# [Source data]

────────────────

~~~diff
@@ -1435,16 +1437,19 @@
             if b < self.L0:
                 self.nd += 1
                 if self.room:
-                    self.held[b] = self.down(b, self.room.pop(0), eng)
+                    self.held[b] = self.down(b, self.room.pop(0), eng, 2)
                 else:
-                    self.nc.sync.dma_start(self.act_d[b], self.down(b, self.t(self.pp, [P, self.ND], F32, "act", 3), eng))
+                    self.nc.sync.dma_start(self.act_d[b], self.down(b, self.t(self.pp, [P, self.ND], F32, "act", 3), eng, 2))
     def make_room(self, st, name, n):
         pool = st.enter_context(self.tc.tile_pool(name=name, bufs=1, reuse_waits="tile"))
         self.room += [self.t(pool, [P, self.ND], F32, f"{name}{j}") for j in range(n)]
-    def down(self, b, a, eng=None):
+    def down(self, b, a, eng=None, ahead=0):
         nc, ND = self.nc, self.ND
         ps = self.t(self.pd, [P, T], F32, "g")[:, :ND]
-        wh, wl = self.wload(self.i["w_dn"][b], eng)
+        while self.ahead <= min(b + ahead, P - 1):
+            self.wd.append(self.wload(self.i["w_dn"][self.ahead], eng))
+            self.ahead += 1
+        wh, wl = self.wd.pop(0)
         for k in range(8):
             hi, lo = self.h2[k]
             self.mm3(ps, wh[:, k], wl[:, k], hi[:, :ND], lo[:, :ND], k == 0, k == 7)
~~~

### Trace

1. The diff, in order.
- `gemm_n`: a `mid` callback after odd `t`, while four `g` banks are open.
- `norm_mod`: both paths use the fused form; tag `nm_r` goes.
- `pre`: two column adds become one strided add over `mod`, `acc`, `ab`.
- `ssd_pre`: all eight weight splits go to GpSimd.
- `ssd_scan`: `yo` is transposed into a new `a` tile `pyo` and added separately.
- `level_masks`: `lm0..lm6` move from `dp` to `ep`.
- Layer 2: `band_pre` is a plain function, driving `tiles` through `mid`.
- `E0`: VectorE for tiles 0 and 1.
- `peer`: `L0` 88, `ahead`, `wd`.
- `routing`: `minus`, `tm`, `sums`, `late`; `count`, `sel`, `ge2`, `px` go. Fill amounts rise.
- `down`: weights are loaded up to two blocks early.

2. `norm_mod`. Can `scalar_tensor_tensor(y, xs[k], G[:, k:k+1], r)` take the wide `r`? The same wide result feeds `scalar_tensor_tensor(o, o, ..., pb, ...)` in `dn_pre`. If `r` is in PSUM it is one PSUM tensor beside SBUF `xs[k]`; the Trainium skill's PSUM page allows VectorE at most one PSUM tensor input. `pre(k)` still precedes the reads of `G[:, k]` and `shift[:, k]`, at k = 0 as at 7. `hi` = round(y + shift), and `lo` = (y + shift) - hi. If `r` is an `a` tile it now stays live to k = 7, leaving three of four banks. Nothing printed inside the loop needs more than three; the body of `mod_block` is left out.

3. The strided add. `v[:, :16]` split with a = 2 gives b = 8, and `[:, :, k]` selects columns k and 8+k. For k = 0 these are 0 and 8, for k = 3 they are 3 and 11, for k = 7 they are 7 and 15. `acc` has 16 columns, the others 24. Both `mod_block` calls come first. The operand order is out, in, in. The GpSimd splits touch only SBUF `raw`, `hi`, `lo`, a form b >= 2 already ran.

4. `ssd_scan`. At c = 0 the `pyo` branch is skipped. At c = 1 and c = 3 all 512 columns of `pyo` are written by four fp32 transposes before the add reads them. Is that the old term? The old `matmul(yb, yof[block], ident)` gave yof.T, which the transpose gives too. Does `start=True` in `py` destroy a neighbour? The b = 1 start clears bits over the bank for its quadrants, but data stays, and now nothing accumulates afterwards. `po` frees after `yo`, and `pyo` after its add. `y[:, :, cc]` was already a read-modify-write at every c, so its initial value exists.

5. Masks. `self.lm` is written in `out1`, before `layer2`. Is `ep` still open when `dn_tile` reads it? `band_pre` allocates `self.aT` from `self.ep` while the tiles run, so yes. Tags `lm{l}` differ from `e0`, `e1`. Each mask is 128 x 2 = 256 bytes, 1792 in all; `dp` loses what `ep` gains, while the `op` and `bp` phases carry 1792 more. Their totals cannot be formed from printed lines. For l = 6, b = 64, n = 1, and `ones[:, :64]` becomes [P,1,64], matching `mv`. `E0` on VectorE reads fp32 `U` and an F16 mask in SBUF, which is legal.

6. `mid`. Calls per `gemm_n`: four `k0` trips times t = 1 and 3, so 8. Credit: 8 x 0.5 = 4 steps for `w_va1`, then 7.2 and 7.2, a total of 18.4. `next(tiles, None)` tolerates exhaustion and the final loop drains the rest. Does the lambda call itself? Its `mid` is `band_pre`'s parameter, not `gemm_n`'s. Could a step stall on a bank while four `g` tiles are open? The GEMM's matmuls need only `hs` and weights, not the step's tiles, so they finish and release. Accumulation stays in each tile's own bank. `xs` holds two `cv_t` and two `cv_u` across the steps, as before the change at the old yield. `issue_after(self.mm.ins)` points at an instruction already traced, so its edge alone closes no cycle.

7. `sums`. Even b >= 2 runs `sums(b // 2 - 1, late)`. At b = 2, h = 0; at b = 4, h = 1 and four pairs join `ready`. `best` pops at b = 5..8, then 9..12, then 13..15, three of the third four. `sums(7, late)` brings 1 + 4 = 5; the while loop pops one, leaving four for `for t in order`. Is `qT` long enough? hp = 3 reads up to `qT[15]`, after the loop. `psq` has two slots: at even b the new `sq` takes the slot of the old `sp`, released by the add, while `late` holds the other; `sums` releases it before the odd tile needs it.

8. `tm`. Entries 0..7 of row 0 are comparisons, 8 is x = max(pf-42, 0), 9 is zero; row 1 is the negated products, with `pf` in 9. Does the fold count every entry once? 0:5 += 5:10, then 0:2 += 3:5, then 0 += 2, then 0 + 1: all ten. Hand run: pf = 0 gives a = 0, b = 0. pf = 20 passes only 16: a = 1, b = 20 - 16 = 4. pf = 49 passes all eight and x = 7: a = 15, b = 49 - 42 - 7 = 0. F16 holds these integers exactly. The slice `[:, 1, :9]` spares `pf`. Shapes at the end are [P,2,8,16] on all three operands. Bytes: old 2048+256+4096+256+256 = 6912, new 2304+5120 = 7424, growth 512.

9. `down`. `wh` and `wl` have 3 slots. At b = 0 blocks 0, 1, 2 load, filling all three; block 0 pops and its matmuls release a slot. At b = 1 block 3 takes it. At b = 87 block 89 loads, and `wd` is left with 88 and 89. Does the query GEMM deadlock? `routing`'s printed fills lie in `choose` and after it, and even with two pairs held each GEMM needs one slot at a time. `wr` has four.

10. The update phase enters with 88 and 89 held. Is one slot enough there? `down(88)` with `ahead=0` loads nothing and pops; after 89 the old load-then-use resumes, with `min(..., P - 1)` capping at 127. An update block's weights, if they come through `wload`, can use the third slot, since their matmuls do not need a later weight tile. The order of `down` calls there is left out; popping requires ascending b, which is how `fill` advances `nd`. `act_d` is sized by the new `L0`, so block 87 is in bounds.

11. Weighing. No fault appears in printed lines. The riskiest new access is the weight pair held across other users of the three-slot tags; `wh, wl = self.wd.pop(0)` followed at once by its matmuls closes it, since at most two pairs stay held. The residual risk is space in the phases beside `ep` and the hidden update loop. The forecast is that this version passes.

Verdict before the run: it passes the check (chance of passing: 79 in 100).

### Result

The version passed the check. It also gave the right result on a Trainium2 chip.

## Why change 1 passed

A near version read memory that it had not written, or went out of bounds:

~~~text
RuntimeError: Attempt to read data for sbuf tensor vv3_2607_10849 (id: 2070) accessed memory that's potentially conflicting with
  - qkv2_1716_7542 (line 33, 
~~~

────────────────

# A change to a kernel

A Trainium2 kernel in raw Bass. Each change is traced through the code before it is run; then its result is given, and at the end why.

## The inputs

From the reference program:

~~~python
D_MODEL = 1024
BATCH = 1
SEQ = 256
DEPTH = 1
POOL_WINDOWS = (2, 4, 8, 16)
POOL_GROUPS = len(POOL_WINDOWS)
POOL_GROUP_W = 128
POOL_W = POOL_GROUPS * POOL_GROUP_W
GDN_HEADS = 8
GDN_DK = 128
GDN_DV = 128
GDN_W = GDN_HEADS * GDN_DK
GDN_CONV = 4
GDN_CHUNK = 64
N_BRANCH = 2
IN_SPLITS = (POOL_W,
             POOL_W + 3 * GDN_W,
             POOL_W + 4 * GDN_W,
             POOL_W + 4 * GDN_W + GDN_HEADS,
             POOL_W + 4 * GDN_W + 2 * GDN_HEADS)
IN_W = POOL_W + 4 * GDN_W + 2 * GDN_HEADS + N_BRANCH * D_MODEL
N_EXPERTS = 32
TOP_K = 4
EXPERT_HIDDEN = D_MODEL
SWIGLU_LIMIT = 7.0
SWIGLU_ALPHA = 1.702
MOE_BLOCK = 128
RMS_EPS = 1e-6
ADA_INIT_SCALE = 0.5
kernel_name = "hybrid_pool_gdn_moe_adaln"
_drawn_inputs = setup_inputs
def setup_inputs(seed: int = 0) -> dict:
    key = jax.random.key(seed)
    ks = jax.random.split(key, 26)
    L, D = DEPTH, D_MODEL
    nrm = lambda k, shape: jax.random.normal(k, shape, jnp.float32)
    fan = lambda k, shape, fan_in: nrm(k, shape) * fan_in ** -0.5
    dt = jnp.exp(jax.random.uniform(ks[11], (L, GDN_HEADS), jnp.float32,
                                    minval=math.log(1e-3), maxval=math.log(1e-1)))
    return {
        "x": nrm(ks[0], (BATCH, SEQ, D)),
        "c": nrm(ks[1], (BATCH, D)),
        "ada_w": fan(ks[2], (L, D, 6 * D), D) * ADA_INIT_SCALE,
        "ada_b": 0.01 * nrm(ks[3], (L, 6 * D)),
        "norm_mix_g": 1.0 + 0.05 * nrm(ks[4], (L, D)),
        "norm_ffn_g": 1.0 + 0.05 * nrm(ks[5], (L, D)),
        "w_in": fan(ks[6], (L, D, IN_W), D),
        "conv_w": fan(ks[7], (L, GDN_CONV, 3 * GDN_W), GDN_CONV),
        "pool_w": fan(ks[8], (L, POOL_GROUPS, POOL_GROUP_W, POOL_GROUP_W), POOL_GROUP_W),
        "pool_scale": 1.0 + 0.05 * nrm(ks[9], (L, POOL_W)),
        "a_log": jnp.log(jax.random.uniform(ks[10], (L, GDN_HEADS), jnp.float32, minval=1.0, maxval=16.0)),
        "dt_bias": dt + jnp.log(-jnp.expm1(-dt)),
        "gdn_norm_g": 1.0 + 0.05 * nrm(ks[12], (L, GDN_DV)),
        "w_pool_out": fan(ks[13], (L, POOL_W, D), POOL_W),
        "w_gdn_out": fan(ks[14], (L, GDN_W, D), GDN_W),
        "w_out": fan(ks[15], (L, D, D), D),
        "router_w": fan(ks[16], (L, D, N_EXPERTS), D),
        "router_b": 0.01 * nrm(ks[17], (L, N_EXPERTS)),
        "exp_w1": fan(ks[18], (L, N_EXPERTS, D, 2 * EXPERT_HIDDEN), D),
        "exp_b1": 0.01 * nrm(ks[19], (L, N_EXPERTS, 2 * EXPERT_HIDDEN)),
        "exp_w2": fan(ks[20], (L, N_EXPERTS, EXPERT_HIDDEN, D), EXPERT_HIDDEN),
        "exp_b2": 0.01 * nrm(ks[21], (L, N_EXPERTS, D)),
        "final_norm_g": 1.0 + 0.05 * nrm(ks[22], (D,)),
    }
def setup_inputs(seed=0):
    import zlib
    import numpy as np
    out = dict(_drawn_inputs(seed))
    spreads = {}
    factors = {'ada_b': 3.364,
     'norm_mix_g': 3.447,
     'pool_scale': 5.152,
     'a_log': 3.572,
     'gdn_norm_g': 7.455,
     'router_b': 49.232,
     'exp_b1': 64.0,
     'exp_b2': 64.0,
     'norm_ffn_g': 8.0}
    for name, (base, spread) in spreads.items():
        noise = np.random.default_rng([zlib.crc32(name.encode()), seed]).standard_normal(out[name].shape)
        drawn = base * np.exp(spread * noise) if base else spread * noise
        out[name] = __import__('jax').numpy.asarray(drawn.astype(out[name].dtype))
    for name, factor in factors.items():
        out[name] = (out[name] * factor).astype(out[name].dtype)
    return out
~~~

────────────────

# [Assigned task]
Return the span of lines in the data above that opens at the line with "plain function, driving" and closes at the line with "is left out.", exactly, ends included, nothing else.

# [Your response]
- Layer 2: `band_pre` is a plain function, driving `tiles` through `mid`.
- `E0`: VectorE for tiles 0 and 1.
- `peer`: `L0` 88, `ahead`, `wd`.
- `routing`: `minus`, `tm`, `sums`, `late`; `count`, `sel`, `ge2`, `px` go. Fill amounts rise.
- `down`: weights are loaded up to two blocks early.

2. `norm_mod`. Can `scalar_tensor_tensor(y, xs[k], G[:, k:k+1], r)` take the wide `r`? The same wide result feeds `scalar_tensor_tensor(o, o, ..., pb, ...)` in `dn_pre`. If `r` is in PSUM it is one PSUM tensor beside SBUF `xs[k]`; the Trainium skill's PSUM page allows VectorE at most one PSUM tensor input. `pre(k)` still precedes the reads of `G[:, k]` and `shift[:, k]`, at k = 0 as at 7. `hi` = round(y + shift), and `lo` = (y + shift) - hi. If `r` is an `a` tile it now stays live to k = 7, leaving three of four banks. Nothing printed inside the loop needs more than three; the body of `mod_block` is left out.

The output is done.